▶ [Work request]
Show each line of the entries below in which the word "BATCH" appears.

### Records provided ###

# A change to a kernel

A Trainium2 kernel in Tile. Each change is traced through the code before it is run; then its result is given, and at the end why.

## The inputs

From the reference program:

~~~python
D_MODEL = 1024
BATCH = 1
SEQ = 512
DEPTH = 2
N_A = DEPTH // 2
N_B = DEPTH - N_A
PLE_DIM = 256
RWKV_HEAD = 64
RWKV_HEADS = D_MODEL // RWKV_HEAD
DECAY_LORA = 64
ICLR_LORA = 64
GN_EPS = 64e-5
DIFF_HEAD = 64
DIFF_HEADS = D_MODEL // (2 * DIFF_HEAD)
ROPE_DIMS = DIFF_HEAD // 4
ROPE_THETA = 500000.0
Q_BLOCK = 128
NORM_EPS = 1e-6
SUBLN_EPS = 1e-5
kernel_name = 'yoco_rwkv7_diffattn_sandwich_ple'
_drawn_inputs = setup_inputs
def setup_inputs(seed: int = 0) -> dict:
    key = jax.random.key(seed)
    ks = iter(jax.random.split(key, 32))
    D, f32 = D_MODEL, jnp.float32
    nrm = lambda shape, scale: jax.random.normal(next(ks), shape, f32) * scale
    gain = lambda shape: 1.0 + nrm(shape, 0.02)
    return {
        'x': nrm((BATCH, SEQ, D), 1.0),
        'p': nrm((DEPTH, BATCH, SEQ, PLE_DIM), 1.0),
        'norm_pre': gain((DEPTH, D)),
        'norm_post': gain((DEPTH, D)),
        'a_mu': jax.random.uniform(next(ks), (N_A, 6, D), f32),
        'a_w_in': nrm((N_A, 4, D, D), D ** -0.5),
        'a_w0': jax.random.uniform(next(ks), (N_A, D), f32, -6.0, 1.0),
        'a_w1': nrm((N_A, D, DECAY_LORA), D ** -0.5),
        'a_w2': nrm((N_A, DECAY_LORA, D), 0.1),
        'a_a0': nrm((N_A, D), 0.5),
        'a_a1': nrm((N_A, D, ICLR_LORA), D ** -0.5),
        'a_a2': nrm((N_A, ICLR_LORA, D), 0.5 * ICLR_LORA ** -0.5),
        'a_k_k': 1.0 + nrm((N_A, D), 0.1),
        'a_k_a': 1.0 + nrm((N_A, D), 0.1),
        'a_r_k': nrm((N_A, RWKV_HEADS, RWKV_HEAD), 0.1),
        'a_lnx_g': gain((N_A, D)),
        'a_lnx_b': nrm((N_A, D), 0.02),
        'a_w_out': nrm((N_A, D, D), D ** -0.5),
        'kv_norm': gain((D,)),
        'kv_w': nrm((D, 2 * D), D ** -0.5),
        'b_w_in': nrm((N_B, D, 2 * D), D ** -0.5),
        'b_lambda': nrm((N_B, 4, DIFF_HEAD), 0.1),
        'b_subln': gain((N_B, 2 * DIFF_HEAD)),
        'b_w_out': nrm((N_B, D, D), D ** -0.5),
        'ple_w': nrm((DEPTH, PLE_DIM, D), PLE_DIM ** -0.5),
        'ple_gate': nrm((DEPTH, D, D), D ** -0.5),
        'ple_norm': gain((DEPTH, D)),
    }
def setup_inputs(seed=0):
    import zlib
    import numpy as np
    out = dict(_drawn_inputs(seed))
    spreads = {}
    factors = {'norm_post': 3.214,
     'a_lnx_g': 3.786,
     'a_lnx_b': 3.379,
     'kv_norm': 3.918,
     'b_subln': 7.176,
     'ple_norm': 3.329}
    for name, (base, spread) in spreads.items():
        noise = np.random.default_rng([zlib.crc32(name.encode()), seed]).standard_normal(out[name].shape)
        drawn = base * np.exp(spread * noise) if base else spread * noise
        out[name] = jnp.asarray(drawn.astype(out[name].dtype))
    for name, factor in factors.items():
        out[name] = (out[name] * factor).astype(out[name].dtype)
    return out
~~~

###
### Records provided ###

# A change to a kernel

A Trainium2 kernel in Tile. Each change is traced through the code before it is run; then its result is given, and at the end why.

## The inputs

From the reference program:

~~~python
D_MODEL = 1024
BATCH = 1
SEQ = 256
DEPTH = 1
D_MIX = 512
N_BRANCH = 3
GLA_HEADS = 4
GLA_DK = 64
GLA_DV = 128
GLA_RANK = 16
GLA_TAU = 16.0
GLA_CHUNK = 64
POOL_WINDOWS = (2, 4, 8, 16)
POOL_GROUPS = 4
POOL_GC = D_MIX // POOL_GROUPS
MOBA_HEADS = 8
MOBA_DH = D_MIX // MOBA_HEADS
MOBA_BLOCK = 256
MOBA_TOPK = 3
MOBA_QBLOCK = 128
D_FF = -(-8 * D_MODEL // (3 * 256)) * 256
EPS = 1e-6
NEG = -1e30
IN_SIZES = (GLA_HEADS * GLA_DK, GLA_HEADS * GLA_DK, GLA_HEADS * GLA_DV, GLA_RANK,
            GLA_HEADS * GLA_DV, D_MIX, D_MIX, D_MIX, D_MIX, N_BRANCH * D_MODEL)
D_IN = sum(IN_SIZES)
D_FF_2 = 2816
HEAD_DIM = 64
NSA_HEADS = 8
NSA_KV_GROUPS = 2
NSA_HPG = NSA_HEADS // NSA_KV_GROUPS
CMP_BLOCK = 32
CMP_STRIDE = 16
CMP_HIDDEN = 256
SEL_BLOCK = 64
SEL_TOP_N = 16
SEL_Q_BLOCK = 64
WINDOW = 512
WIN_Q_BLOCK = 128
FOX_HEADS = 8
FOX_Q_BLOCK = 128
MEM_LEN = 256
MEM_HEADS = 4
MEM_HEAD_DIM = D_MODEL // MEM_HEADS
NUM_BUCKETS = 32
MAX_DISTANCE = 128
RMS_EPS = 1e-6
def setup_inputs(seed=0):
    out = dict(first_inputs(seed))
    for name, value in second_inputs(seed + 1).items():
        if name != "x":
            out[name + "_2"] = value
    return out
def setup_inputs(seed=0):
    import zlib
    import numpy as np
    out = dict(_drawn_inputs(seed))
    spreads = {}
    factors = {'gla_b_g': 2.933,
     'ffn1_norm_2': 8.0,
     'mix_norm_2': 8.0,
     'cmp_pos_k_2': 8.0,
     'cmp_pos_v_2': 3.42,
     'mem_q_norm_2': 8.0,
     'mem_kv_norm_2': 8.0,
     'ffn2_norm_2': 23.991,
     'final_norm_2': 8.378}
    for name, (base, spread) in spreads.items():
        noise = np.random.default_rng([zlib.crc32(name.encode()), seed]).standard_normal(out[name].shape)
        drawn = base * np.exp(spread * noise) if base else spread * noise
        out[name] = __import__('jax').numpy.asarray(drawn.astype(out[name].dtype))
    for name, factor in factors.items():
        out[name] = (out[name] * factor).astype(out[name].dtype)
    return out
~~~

###

▶ [Answer to this task]
BATCH = 1
        'x': nrm((BATCH, SEQ, D), 1.0),
        'p': nrm((DEPTH, BATCH, SEQ, PLE_DIM), 1.0),
BATCH = 1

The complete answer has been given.